Given data:
•••••

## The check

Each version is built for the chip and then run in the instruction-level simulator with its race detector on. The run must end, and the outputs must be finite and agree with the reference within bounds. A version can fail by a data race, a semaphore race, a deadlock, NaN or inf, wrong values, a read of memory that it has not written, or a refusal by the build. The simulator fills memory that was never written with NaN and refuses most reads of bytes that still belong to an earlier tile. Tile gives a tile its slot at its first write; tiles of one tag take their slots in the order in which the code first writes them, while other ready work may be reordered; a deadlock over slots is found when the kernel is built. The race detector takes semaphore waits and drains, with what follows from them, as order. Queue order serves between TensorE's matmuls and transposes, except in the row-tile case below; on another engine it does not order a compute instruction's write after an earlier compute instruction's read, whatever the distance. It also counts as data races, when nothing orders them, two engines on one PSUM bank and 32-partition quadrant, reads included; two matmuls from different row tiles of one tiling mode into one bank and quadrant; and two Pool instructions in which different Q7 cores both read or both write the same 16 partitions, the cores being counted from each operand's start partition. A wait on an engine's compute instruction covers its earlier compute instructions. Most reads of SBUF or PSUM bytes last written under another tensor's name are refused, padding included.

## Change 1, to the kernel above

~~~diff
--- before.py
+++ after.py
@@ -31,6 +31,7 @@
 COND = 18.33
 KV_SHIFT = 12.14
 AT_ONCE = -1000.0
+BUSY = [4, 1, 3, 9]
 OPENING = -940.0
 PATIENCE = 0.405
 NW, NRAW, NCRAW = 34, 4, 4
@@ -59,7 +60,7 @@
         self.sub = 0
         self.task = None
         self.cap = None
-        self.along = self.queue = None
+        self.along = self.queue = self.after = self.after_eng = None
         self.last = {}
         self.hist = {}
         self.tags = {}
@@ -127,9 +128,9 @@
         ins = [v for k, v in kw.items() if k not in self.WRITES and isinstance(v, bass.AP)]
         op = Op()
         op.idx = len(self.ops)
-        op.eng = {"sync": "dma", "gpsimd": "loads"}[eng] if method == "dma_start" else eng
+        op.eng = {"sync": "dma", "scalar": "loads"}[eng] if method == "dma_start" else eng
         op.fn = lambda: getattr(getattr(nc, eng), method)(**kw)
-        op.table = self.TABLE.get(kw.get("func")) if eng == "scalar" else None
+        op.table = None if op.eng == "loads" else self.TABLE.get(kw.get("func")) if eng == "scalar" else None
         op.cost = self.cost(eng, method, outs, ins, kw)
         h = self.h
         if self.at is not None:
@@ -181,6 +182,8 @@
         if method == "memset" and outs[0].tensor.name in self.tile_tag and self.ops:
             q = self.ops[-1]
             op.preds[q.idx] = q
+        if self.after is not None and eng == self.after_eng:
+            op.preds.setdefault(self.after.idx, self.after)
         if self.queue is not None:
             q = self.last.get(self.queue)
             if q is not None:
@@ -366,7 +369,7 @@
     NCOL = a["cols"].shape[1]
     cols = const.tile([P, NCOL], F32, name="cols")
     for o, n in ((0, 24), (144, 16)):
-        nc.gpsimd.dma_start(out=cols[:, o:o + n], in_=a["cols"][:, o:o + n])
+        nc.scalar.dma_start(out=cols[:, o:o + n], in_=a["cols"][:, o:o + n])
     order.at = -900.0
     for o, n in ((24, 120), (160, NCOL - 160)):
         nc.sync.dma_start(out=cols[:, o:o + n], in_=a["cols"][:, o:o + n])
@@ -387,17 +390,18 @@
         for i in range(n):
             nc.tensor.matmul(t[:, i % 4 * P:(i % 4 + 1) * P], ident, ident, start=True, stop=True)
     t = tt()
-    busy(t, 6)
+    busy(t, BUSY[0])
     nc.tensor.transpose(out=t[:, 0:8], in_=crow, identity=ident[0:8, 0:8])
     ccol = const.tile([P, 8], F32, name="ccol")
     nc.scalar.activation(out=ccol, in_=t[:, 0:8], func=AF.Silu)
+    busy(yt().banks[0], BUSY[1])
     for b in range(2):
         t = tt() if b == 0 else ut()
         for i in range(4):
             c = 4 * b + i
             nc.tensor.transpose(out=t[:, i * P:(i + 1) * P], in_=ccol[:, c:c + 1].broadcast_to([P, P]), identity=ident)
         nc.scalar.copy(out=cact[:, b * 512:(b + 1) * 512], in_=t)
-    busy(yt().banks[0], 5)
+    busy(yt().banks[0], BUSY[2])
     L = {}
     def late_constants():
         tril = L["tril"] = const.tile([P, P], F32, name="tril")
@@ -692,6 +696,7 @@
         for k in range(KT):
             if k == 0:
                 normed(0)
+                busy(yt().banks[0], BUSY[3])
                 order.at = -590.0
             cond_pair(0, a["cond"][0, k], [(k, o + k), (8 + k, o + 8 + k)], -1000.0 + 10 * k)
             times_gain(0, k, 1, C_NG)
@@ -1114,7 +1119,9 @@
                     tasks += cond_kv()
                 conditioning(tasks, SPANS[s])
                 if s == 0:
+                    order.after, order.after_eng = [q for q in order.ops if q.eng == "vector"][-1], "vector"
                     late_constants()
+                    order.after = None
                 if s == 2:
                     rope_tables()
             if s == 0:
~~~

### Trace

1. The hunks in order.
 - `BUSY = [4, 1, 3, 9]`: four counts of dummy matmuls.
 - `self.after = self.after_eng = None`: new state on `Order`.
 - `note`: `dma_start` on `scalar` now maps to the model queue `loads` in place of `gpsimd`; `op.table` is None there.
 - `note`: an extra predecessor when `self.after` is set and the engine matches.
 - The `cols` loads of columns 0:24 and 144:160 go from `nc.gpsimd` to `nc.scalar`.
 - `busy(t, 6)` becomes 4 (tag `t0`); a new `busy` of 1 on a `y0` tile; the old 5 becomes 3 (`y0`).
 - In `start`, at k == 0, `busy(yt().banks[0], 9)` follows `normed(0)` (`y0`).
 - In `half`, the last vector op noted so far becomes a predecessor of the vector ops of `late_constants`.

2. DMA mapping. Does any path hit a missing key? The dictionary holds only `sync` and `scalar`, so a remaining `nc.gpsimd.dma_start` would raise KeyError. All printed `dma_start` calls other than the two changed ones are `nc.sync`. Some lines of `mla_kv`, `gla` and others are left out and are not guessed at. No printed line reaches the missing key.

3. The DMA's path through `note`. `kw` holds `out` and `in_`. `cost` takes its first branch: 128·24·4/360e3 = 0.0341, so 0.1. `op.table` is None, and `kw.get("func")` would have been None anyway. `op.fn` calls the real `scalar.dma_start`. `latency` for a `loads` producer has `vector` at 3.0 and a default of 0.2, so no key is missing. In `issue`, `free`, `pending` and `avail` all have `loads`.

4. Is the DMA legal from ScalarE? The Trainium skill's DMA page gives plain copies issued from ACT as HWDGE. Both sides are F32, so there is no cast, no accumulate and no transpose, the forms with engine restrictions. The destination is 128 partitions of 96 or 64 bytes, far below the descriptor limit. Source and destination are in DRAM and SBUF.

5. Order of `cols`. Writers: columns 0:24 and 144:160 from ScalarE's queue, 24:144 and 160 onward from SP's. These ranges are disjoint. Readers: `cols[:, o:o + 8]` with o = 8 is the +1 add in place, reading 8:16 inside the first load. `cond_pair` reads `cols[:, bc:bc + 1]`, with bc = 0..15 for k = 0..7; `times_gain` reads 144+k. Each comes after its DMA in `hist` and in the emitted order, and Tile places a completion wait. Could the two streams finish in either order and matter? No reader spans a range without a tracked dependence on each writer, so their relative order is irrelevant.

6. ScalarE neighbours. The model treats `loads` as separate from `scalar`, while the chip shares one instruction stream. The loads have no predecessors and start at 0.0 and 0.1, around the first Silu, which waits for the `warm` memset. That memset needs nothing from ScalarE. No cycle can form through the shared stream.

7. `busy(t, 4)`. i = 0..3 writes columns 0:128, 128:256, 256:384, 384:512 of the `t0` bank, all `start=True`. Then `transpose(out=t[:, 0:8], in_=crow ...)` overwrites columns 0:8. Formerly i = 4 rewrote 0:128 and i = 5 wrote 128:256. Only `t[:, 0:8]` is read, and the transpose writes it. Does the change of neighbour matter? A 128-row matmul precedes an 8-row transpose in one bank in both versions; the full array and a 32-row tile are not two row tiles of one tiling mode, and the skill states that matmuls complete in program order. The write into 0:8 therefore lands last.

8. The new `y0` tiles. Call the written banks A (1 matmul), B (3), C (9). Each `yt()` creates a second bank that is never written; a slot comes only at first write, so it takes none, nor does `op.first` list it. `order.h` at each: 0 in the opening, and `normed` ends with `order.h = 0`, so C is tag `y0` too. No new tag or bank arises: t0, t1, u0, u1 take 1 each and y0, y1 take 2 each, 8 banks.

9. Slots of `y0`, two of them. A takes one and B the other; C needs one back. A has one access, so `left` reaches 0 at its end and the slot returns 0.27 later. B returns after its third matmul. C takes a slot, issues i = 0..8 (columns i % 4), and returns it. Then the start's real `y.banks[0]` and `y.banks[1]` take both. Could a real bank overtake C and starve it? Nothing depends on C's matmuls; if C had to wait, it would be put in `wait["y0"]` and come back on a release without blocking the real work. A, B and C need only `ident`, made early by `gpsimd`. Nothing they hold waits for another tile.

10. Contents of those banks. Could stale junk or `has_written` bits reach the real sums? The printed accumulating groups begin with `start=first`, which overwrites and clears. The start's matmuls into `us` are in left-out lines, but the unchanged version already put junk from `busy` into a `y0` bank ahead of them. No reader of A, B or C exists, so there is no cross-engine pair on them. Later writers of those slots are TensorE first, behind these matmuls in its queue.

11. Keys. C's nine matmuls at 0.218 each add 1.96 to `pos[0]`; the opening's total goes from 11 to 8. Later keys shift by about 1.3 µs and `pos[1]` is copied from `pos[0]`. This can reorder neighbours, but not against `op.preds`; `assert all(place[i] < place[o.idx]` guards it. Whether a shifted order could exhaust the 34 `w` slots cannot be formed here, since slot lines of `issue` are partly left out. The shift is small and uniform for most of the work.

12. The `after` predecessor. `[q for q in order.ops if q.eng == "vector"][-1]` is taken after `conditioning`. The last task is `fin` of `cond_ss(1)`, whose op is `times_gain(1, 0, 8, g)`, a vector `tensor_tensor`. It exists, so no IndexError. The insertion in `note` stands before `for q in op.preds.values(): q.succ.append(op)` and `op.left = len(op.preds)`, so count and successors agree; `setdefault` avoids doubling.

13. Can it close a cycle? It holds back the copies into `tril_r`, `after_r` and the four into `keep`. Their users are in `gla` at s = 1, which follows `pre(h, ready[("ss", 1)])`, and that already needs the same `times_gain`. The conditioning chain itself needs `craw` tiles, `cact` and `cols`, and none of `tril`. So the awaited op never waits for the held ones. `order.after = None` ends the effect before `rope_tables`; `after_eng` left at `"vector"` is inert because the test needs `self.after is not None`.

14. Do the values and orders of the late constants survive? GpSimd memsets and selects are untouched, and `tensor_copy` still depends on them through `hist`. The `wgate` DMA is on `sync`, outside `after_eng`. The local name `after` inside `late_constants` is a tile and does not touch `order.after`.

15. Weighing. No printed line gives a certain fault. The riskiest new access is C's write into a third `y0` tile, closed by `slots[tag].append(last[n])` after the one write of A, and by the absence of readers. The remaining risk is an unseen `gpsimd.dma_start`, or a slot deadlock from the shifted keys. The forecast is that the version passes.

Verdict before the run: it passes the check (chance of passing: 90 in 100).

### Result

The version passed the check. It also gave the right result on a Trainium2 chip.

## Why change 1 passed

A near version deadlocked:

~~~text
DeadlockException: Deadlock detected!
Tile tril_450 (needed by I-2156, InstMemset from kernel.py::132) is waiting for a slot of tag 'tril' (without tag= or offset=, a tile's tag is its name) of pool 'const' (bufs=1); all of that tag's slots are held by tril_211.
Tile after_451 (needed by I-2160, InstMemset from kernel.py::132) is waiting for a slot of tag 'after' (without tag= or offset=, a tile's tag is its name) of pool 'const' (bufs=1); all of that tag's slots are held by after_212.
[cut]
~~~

•••••

What to work on: Only one part of the material above is to be transcribed, namely the lines starting with the line that has "nc.scalar.dma_start(out=cols[:, o:o +" and going on through the line that has "new state on", exactly as they stand.

Response:
+        nc.scalar.dma_start(out=cols[:, o:o + n], in_=a["cols"][:, o:o + n])
     order.at = -900.0
     for o, n in ((24, 120), (160, NCOL - 160)):
         nc.sync.dma_start(out=cols[:, o:o + n], in_=a["cols"][:, o:o + n])
@@ -387,17 +390,18 @@
         for i in range(n):
             nc.tensor.matmul(t[:, i % 4 * P:(i % 4 + 1) * P], ident, ident, start=True, stop=True)
     t = tt()
-    busy(t, 6)
+    busy(t, BUSY[0])
     nc.tensor.transpose(out=t[:, 0:8], in_=crow, identity=ident[0:8, 0:8])
     ccol = const.tile([P, 8], F32, name="ccol")
     nc.scalar.activation(out=ccol, in_=t[:, 0:8], func=AF.Silu)
+    busy(yt().banks[0], BUSY[1])
     for b in range(2):
         t = tt() if b == 0 else ut()
         for i in range(4):
             c = 4 * b + i
             nc.tensor.transpose(out=t[:, i * P:(i + 1) * P], in_=ccol[:, c:c + 1].broadcast_to([P, P]), identity=ident)
         nc.scalar.copy(out=cact[:, b * 512:(b + 1) * 512], in_=t)
-    busy(yt().banks[0], 5)
+    busy(yt().banks[0], BUSY[2])
     L = {}
     def late_constants():
         tril = L["tril"] = const.tile([P, P], F32, name="tril")
@@ -692,6 +696,7 @@
         for k in range(KT):
             if k == 0:
                 normed(0)
+                busy(yt().banks[0], BUSY[3])
                 order.at = -590.0
             cond_pair(0, a["cond"][0, k], [(k, o + k), (8 + k, o + 8 + k)], -1000.0 + 10 * k)
             times_gain(0, k, 1, C_NG)
@@ -1114,7 +1119,9 @@
                     tasks += cond_kv()
                 conditioning(tasks, SPANS[s])
                 if s == 0:
+                    order.after, order.after_eng = [q for q in order.ops if q.eng == "vector"][-1], "vector"
                     late_constants()
+                    order.after = None
                 if s == 2:
                     rope_tables()
             if s == 0:
~~~

### Trace

1. The hunks in order.
 - `BUSY = [4, 1, 3, 9]`: four counts of dummy matmuls.
 - `self.after = self.after_eng = None`: new state on `Order`.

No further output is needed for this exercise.